[Dataset entries]
——————

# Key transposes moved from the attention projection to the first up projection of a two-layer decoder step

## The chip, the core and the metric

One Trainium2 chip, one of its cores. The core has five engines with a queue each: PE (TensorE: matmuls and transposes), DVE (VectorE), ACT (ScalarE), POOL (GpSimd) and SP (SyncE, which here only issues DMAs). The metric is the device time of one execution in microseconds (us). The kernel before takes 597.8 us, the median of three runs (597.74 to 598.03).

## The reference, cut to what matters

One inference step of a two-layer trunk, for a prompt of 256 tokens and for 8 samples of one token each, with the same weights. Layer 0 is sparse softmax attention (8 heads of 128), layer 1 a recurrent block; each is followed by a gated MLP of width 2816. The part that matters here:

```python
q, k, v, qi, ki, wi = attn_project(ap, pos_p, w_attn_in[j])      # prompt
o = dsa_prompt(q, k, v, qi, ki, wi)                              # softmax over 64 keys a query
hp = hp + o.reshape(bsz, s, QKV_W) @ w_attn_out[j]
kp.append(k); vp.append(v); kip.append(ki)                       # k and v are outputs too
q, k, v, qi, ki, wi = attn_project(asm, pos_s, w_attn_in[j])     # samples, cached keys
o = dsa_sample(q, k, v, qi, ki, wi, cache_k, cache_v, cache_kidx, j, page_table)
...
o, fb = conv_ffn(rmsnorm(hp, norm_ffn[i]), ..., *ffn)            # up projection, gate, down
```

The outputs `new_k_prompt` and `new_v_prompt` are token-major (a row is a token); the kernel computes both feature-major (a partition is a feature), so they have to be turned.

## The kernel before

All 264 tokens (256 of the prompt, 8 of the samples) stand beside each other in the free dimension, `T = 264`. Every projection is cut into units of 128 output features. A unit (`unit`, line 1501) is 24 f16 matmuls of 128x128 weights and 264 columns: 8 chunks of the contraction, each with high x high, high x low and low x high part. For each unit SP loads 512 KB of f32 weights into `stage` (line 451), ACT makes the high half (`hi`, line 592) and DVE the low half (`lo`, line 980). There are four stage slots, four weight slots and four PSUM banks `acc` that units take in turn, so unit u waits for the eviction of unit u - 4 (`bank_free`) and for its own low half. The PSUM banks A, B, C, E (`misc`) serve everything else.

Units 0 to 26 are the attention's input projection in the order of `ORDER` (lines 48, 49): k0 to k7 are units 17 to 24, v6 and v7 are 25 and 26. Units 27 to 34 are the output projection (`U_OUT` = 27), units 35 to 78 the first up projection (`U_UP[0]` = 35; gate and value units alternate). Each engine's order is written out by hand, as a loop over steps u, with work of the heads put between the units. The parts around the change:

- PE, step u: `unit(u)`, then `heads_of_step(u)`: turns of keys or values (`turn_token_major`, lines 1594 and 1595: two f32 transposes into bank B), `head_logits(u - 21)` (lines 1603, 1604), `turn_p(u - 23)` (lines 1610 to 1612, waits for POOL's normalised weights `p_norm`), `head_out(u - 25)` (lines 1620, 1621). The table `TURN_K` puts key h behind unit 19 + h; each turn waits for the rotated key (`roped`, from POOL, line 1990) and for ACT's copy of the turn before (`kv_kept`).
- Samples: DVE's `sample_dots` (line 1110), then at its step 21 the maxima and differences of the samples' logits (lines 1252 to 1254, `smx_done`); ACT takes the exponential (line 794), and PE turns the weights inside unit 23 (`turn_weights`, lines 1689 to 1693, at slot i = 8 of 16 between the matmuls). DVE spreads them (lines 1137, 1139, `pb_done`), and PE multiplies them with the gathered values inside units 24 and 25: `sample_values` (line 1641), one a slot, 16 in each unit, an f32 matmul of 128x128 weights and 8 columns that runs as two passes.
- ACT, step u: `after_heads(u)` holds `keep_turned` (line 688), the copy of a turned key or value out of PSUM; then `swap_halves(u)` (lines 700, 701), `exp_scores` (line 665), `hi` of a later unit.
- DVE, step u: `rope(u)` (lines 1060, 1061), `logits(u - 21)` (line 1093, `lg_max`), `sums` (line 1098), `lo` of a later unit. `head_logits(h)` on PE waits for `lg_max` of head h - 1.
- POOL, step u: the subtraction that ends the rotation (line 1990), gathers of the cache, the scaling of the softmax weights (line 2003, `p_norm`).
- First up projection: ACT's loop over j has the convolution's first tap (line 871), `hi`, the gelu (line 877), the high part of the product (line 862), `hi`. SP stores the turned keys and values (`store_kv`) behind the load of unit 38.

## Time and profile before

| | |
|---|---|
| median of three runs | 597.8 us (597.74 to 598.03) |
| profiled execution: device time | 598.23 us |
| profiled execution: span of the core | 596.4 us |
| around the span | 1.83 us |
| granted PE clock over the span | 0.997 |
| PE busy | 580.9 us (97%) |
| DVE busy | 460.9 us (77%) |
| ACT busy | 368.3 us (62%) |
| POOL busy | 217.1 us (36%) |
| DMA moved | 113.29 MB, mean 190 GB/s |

——————

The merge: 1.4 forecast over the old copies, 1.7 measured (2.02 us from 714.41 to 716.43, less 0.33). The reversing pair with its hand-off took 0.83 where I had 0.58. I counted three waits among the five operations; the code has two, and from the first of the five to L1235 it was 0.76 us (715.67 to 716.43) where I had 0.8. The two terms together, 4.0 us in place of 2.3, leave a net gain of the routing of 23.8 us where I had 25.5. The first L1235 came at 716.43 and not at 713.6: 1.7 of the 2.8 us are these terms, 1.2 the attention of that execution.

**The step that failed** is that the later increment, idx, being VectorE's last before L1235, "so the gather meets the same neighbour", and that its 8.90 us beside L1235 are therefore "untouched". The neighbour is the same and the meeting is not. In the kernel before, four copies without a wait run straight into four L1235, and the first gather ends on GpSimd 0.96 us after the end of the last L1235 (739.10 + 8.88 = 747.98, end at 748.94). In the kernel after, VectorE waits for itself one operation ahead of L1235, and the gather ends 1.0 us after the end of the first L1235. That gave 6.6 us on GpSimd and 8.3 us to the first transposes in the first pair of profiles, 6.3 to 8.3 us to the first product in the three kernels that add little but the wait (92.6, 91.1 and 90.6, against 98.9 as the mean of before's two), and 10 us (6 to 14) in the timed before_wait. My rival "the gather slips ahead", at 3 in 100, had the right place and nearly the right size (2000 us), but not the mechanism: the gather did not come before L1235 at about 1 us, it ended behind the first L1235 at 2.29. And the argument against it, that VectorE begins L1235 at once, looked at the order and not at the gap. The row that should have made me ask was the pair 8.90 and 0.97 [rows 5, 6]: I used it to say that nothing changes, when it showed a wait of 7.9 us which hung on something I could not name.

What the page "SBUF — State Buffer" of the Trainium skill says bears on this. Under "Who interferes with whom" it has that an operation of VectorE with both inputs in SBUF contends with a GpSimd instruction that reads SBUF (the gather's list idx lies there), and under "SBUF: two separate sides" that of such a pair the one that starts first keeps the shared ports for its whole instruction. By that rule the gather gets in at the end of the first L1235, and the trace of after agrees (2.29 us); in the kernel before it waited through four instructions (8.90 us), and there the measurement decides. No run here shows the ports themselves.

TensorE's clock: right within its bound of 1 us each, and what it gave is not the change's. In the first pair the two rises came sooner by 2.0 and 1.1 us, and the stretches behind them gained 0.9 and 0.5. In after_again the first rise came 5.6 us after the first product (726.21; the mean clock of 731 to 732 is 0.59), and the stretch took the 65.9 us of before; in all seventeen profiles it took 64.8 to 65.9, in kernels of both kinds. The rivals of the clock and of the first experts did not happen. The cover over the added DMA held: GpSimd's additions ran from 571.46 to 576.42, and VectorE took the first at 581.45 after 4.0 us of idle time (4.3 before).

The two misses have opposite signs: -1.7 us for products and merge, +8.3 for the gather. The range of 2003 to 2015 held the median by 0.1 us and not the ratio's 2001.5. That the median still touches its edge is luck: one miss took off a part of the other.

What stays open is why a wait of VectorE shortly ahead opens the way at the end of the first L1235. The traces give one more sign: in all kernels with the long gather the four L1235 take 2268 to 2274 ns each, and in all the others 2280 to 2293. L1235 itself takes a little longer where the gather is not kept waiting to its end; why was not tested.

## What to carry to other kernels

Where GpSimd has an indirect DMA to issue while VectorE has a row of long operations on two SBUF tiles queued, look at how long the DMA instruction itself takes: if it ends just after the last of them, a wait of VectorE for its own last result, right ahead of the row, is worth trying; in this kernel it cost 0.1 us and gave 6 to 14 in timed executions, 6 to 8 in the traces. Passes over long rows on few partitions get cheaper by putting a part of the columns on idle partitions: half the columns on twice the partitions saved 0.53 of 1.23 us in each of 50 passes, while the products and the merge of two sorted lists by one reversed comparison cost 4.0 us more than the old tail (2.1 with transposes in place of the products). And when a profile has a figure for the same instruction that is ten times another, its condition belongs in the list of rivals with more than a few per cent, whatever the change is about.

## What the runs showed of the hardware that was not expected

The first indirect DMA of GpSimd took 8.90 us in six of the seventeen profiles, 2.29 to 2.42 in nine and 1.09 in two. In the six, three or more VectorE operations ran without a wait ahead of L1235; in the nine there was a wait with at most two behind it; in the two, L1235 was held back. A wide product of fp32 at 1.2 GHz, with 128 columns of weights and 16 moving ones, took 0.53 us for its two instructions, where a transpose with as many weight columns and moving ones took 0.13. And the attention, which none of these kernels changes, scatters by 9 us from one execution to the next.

——————

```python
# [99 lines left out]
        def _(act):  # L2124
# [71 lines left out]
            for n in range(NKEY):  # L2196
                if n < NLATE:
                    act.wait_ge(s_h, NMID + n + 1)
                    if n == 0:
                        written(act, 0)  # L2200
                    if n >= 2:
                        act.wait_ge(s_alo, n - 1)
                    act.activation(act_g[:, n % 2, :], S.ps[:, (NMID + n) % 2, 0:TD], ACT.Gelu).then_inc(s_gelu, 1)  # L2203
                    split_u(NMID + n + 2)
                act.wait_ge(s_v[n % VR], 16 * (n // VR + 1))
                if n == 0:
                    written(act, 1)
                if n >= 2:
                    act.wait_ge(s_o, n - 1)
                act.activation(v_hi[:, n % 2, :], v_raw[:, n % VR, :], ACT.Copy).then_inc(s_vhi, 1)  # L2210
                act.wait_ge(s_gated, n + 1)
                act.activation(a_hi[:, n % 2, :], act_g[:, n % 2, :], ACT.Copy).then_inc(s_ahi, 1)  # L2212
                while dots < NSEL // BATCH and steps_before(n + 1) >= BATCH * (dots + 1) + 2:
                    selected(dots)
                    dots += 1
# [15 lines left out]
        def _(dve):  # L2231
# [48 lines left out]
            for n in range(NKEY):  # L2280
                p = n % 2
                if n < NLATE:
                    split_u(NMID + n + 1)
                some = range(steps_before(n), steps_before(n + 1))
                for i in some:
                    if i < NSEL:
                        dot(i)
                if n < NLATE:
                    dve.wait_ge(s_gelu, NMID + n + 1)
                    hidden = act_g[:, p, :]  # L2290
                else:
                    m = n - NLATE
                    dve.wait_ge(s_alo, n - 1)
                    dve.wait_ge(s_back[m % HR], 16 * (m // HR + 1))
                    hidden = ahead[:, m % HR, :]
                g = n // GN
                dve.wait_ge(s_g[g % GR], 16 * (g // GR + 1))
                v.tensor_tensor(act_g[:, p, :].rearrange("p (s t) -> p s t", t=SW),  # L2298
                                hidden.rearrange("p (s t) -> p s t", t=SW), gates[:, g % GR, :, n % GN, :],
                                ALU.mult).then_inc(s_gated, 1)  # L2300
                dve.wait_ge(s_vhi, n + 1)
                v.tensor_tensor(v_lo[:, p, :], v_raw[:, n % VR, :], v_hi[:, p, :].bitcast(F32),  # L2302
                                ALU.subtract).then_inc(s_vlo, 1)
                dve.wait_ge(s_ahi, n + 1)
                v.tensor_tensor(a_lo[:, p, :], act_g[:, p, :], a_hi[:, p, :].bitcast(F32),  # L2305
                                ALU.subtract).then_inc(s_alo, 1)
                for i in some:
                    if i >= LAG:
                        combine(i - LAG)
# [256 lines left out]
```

——————

## Description of the task
Word for word, restate the lines above from the line containing "598.23 us |" through the line containing "mean 190 GB/s |", with both included and nothing else.

## Answer area
| profiled execution: device time | 598.23 us |
| profiled execution: span of the core | 596.4 us |
| around the span | 1.83 us |
| granted PE clock over the span | 0.997 |
| PE busy | 580.9 us (97%) |
| DVE busy | 460.9 us (77%) |
| ACT busy | 368.3 us (62%) |
| POOL busy | 217.1 us (36%) |
| DMA moved | 113.29 MB, mean 190 GB/s |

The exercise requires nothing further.